Every line of the material below should be repeated exactly.

**** Exercise materials

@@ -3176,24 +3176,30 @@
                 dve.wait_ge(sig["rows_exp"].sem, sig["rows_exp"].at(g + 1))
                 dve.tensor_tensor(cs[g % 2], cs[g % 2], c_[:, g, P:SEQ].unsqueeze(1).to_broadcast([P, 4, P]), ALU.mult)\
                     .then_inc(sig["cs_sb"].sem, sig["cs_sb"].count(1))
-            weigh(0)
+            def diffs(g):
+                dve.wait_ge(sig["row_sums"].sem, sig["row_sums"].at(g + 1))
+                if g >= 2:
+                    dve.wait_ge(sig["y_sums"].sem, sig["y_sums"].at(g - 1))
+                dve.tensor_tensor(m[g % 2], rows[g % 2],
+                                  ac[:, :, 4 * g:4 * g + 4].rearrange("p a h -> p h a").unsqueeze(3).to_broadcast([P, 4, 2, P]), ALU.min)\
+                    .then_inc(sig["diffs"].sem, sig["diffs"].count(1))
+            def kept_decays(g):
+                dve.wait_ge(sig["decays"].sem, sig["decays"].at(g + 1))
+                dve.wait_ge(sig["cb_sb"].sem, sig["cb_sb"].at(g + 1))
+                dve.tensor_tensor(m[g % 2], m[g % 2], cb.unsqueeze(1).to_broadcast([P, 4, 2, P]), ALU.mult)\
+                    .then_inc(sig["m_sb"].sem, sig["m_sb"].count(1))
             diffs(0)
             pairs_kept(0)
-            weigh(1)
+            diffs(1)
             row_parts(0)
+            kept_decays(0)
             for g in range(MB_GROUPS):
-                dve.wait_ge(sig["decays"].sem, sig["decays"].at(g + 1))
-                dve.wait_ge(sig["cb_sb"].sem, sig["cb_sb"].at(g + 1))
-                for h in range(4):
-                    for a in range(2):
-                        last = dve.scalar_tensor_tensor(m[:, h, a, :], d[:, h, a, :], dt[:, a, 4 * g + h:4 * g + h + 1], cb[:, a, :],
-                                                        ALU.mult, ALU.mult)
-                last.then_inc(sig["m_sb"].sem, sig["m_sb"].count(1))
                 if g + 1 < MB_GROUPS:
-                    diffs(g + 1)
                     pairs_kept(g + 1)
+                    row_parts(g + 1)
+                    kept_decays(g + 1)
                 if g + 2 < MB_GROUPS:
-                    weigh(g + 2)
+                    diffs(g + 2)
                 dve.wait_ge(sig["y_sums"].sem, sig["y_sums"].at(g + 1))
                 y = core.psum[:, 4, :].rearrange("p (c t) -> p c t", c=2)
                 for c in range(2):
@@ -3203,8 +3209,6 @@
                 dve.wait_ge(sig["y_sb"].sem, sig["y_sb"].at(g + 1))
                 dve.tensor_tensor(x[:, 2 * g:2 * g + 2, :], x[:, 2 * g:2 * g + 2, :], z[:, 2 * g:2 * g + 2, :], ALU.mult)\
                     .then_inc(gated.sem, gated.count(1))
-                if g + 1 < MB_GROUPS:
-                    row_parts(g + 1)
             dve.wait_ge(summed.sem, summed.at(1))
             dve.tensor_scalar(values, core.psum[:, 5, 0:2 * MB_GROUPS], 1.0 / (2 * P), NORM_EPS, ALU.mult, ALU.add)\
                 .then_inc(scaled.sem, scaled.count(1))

********

## Finished task
@@ -3176,24 +3176,30 @@
                 dve.wait_ge(sig["rows_exp"].sem, sig["rows_exp"].at(g + 1))
                 dve.tensor_tensor(cs[g % 2], cs[g % 2], c_[:, g, P:SEQ].unsqueeze(1).to_broadcast([P, 4, P]), ALU.mult)\
                     .then_inc(sig["cs_sb"].sem, sig["cs_sb"].count(1))
-            weigh(0)
+            def diffs(g):
+                dve.wait_ge(sig["row_sums"].sem, sig["row_sums"].at(g + 1))
+                if g >= 2:
+                    dve.wait_ge(sig["y_sums"].sem, sig["y_sums"].at(g - 1))
+                dve.tensor_tensor(m[g % 2], rows[g % 2],
+                                  ac[:, :, 4 * g:4 * g + 4].rearrange("p a h -> p h a").unsqueeze(3).to_broadcast([P, 4, 2, P]), ALU.min)\
+                    .then_inc(sig["diffs"].sem, sig["diffs"].count(1))
+            def kept_decays(g):
+                dve.wait_ge(sig["decays"].sem, sig["decays"].at(g + 1))
+                dve.wait_ge(sig["cb_sb"].sem, sig["cb_sb"].at(g + 1))
+                dve.tensor_tensor(m[g % 2], m[g % 2], cb.unsqueeze(1).to_broadcast([P, 4, 2, P]), ALU.mult)\
+                    .then_inc(sig["m_sb"].sem, sig["m_sb"].count(1))
             diffs(0)
             pairs_kept(0)
-            weigh(1)
+            diffs(1)
             row_parts(0)
+            kept_decays(0)
             for g in range(MB_GROUPS):
-                dve.wait_ge(sig["decays"].sem, sig["decays"].at(g + 1))
-                dve.wait_ge(sig["cb_sb"].sem, sig["cb_sb"].at(g + 1))
-                for h in range(4):
-                    for a in range(2):
-                        last = dve.scalar_tensor_tensor(m[:, h, a, :], d[:, h, a, :], dt[:, a, 4 * g + h:4 * g + h + 1], cb[:, a, :],
-                                                        ALU.mult, ALU.mult)
-                last.then_inc(sig["m_sb"].sem, sig["m_sb"].count(1))
                 if g + 1 < MB_GROUPS:
-                    diffs(g + 1)
                     pairs_kept(g + 1)
+                    row_parts(g + 1)
+                    kept_decays(g + 1)
                 if g + 2 < MB_GROUPS:
-                    weigh(g + 2)
+                    diffs(g + 2)
                 dve.wait_ge(sig["y_sums"].sem, sig["y_sums"].at(g + 1))
                 y = core.psum[:, 4, :].rearrange("p (c t) -> p c t", c=2)
                 for c in range(2):
@@ -3203,8 +3209,6 @@
                 dve.wait_ge(sig["y_sb"].sem, sig["y_sb"].at(g + 1))
                 dve.tensor_tensor(x[:, 2 * g:2 * g + 2, :], x[:, 2 * g:2 * g + 2, :], z[:, 2 * g:2 * g + 2, :], ALU.mult)\
                     .then_inc(gated.sem, gated.count(1))
-                if g + 1 < MB_GROUPS:
-                    row_parts(g + 1)
             dve.wait_ge(summed.sem, summed.at(1))
             dve.tensor_scalar(values, core.psum[:, 5, 0:2 * MB_GROUPS], 1.0 / (2 * P), NORM_EPS, ALU.mult, ALU.add)\
                 .then_inc(scaled.sem, scaled.count(1))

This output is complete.